_DIRECTIONS FOR THIS TASK:_
Nothing after the line containing "LAMBDA_STD = 0.1" belongs in the answer; write out exactly every line from the start of the material up to it, including it.

_EXERCISE INPUTS:_
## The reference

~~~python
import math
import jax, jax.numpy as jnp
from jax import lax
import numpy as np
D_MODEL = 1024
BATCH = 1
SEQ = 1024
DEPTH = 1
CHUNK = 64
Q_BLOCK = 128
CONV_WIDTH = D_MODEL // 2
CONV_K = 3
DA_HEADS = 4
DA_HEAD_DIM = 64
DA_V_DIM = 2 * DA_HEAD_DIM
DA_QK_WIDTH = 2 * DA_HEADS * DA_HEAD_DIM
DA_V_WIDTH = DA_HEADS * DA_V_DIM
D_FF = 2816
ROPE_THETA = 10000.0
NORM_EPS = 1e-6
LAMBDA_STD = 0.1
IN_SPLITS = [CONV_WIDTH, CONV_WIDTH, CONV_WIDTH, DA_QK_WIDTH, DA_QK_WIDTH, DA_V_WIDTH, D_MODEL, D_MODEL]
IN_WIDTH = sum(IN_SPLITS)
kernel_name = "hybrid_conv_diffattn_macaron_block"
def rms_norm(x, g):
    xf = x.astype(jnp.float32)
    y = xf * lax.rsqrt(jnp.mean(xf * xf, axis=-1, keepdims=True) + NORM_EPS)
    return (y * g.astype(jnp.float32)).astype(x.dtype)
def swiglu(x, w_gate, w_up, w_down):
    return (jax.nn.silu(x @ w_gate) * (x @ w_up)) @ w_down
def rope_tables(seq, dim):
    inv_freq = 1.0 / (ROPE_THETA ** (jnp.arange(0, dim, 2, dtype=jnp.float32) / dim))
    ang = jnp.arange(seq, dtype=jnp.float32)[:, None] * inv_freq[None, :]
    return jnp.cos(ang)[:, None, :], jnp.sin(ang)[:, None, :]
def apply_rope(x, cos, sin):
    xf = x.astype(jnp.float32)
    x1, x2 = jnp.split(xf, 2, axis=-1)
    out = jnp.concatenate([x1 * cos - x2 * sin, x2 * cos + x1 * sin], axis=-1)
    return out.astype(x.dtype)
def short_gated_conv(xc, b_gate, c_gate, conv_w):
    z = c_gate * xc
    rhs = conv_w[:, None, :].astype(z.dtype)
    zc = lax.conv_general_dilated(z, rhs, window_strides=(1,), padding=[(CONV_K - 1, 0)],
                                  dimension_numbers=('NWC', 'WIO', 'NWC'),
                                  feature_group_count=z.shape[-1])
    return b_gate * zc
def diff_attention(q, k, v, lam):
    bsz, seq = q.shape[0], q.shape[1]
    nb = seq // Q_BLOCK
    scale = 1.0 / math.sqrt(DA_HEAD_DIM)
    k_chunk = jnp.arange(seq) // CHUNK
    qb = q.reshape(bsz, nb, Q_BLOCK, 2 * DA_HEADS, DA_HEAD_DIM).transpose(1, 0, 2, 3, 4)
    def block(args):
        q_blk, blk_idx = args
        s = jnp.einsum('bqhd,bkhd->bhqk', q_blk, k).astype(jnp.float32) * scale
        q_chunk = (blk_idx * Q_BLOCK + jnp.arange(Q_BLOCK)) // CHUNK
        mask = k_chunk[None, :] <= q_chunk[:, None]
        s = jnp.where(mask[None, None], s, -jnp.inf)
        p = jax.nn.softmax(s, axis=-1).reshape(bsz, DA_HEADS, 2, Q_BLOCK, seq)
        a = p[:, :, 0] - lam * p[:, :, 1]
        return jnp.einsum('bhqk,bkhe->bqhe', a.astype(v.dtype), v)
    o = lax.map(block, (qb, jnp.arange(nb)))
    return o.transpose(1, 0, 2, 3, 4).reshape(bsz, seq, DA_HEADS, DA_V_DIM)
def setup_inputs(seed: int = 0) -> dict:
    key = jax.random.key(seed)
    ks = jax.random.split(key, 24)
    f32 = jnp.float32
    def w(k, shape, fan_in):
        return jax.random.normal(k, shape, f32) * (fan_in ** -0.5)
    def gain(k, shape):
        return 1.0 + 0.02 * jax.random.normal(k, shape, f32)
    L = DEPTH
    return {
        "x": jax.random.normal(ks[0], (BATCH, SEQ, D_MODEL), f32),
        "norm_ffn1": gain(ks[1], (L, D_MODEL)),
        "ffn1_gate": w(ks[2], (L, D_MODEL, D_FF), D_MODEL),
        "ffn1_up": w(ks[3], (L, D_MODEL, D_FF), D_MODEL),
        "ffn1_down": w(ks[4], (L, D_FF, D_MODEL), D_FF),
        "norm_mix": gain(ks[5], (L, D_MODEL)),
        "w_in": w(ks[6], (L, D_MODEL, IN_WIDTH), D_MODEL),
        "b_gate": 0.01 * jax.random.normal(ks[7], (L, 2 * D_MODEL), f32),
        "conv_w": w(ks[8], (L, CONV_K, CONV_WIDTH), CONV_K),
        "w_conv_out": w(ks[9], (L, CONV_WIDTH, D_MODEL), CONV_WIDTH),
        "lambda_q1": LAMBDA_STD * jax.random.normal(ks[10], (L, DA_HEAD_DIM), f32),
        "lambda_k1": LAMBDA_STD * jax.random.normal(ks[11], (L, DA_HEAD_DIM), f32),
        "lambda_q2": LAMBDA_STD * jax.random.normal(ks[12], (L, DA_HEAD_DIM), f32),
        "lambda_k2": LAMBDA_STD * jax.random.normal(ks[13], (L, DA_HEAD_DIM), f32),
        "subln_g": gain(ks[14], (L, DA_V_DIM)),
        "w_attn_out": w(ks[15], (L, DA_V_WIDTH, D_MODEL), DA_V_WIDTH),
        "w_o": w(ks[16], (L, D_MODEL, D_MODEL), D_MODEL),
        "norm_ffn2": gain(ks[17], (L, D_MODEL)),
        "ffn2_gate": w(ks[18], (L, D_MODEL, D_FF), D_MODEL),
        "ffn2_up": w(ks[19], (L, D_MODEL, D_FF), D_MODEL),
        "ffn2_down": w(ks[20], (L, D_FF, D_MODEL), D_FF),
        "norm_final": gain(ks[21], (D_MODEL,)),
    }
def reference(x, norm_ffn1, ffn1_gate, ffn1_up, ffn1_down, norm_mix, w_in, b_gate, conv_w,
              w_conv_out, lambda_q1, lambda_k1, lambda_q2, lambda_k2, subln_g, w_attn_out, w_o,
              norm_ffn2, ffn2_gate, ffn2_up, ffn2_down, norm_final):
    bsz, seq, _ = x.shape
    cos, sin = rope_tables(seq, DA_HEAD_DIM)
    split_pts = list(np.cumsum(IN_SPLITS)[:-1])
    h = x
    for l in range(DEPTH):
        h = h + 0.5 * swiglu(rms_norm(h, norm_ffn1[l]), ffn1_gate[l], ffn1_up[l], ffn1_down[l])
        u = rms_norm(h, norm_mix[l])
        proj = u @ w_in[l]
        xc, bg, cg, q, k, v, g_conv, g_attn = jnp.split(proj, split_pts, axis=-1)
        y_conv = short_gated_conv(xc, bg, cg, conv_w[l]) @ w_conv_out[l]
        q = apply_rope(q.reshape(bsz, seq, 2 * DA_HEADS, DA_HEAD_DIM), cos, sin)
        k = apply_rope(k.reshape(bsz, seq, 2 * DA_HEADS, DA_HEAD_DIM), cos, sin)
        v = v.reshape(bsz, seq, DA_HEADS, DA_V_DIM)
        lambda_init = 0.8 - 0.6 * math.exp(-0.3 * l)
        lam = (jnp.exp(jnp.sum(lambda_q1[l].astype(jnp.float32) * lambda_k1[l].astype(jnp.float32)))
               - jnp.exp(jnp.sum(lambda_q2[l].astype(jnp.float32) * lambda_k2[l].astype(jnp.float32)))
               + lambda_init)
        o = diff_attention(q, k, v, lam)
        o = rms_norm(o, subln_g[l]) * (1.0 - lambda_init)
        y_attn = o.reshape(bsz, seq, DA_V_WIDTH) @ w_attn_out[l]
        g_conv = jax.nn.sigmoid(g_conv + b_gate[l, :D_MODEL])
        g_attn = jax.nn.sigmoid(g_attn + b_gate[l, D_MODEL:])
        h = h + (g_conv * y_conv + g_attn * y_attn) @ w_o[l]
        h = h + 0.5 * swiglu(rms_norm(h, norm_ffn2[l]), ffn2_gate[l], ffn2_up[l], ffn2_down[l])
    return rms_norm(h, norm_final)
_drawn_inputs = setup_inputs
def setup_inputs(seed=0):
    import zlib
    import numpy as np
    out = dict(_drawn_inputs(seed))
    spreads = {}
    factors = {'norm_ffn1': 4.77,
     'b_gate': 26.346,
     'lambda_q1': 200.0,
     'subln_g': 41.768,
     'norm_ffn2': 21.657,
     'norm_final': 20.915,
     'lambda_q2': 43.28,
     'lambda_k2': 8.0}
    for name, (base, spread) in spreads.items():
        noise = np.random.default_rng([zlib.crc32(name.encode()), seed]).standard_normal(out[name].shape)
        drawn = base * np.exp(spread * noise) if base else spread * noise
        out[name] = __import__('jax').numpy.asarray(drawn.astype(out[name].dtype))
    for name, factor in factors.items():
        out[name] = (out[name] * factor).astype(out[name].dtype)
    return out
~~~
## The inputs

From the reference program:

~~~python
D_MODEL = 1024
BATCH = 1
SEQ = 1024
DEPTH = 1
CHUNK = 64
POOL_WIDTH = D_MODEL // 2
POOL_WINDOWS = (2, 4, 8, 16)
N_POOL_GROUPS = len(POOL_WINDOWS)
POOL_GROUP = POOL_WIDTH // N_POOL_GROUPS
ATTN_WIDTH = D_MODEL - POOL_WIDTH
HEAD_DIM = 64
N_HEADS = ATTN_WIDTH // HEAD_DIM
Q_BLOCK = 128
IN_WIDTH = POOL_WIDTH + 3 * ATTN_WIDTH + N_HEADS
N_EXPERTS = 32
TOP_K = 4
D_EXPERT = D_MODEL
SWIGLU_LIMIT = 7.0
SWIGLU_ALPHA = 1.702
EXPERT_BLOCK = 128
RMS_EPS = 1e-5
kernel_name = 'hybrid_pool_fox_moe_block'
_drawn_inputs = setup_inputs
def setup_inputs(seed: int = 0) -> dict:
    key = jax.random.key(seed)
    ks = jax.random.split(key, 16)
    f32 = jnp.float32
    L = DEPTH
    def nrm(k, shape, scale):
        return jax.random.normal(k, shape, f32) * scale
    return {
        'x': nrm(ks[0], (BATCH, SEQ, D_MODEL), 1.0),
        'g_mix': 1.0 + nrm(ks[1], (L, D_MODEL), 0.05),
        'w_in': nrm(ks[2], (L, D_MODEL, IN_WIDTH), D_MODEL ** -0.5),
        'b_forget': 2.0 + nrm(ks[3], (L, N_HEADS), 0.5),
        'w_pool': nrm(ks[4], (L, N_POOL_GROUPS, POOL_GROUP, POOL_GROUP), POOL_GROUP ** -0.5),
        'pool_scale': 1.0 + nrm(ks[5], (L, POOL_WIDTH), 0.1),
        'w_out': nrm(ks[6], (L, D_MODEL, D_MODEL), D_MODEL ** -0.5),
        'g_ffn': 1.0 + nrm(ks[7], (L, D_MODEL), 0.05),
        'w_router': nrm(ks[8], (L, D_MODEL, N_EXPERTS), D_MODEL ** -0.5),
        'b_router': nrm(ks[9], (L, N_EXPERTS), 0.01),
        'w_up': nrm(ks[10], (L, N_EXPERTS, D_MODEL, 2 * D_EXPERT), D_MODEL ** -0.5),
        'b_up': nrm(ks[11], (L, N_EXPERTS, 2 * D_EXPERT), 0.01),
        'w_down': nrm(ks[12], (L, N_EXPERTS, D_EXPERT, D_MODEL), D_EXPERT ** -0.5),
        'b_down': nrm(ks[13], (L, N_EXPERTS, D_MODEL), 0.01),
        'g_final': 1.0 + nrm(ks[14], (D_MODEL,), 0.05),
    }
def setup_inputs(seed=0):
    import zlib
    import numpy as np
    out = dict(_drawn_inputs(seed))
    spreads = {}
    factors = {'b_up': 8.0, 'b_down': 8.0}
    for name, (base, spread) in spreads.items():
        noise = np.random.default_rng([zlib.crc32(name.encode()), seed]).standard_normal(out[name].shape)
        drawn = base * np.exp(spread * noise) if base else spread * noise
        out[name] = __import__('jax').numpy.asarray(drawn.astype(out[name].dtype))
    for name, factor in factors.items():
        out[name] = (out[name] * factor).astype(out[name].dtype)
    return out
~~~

_REPLY:_
## The reference

~~~python
import math
import jax, jax.numpy as jnp
from jax import lax
import numpy as np
D_MODEL = 1024
BATCH = 1
SEQ = 1024
DEPTH = 1
CHUNK = 64
Q_BLOCK = 128
CONV_WIDTH = D_MODEL // 2
CONV_K = 3
DA_HEADS = 4
DA_HEAD_DIM = 64
DA_V_DIM = 2 * DA_HEAD_DIM
DA_QK_WIDTH = 2 * DA_HEADS * DA_HEAD_DIM
DA_V_WIDTH = DA_HEADS * DA_V_DIM
D_FF = 2816
ROPE_THETA = 10000.0
NORM_EPS = 1e-6
LAMBDA_STD = 0.1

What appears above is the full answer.